Exercise
Check each line of the records below and collect those holding "start".

Records for the exercise
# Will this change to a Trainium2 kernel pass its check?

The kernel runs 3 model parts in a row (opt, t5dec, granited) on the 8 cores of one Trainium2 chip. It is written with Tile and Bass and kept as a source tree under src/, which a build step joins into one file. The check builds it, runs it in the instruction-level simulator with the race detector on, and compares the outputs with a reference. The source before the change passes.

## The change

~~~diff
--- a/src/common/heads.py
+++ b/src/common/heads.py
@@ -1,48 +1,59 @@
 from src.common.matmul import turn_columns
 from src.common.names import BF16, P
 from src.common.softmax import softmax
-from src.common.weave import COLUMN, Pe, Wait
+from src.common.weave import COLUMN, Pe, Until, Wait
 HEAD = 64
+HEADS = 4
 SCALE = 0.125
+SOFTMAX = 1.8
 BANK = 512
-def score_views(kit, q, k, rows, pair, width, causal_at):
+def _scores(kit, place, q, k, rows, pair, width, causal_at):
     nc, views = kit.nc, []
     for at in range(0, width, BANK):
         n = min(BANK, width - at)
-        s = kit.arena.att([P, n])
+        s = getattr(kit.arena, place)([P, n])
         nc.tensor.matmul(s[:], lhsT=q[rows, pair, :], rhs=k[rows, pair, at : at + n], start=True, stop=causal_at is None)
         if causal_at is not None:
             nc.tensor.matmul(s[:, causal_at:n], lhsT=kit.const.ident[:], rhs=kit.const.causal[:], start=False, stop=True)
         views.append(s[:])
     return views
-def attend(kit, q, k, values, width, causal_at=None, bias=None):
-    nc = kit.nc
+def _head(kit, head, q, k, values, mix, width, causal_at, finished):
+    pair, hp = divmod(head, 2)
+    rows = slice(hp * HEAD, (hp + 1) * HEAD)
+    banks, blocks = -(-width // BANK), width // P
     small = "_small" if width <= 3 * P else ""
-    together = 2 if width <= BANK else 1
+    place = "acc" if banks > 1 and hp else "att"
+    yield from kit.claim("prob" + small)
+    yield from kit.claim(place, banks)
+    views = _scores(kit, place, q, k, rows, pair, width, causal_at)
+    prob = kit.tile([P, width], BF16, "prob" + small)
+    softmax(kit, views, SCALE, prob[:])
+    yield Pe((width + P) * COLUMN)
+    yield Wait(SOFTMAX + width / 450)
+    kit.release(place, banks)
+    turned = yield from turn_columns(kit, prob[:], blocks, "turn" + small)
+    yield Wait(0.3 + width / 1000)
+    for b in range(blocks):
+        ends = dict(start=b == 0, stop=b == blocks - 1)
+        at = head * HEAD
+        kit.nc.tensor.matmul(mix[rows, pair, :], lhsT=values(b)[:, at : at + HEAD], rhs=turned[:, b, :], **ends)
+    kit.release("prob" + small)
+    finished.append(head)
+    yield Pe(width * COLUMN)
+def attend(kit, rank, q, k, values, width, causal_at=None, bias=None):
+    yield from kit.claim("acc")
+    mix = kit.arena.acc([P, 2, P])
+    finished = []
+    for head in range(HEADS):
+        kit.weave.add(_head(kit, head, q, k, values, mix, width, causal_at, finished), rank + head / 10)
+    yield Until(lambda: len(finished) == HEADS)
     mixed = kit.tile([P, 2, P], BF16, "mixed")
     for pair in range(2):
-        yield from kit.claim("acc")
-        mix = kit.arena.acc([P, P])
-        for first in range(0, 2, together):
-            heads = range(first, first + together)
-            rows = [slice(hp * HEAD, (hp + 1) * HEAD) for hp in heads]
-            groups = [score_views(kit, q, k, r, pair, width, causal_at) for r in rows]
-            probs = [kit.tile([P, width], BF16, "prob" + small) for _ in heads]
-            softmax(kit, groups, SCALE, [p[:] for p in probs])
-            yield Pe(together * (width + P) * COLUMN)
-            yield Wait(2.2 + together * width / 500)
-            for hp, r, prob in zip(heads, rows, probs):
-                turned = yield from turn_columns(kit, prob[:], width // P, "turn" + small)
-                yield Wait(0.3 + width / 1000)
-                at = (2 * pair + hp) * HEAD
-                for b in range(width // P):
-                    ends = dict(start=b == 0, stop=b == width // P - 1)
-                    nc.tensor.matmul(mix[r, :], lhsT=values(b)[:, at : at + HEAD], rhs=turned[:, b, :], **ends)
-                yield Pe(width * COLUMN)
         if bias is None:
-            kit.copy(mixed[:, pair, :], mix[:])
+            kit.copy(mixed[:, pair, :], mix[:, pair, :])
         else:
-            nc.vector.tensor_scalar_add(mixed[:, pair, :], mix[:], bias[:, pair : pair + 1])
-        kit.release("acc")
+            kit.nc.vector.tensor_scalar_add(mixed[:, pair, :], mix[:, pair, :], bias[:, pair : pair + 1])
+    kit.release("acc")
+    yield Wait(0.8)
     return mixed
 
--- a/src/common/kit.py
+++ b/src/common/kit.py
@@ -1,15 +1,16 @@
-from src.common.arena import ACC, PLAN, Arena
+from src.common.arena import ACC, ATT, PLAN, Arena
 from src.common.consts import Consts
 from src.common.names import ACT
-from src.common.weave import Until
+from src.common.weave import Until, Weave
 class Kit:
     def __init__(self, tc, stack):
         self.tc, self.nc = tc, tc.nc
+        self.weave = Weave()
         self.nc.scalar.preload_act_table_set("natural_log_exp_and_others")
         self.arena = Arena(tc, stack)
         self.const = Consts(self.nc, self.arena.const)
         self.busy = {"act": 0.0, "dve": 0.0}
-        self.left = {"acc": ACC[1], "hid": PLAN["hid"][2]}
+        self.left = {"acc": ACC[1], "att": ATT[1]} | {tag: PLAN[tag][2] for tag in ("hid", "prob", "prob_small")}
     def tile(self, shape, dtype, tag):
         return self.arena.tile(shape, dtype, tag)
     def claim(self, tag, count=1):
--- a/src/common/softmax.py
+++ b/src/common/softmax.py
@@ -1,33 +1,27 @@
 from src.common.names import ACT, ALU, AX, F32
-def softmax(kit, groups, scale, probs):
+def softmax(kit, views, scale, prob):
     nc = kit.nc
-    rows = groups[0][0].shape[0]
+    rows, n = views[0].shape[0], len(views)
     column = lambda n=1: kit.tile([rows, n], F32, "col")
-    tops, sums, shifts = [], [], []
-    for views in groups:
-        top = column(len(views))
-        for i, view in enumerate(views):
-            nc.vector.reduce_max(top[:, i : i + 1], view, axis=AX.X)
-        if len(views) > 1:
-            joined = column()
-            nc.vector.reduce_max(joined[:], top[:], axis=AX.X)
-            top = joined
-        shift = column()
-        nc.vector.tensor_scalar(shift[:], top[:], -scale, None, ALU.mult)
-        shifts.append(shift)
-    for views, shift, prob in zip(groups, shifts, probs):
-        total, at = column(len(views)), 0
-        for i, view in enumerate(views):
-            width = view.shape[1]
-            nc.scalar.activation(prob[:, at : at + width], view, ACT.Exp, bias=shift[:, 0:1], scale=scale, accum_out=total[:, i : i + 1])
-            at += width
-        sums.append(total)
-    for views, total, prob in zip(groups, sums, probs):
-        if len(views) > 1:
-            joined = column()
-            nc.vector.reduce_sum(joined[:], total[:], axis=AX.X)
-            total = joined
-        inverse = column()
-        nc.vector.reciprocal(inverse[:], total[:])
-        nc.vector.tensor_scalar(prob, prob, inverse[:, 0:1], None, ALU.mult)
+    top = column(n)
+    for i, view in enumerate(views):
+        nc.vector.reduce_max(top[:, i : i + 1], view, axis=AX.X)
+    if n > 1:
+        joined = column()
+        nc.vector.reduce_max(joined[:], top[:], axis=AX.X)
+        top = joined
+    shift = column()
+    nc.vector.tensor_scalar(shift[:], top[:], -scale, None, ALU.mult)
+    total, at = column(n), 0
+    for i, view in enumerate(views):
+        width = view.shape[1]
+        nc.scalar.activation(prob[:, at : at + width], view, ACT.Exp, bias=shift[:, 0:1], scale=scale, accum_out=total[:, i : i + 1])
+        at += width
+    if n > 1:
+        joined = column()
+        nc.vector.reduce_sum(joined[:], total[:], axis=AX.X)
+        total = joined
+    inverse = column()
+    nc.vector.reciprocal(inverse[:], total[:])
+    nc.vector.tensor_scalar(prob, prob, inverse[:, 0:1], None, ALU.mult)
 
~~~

Exercise response
         nc.tensor.matmul(s[:], lhsT=q[rows, pair, :], rhs=k[rows, pair, at : at + n], start=True, stop=causal_at is None)
             nc.tensor.matmul(s[:, causal_at:n], lhsT=kit.const.ident[:], rhs=kit.const.causal[:], start=False, stop=True)
+        ends = dict(start=b == 0, stop=b == blocks - 1)
-                    ends = dict(start=b == 0, stop=b == width // P - 1)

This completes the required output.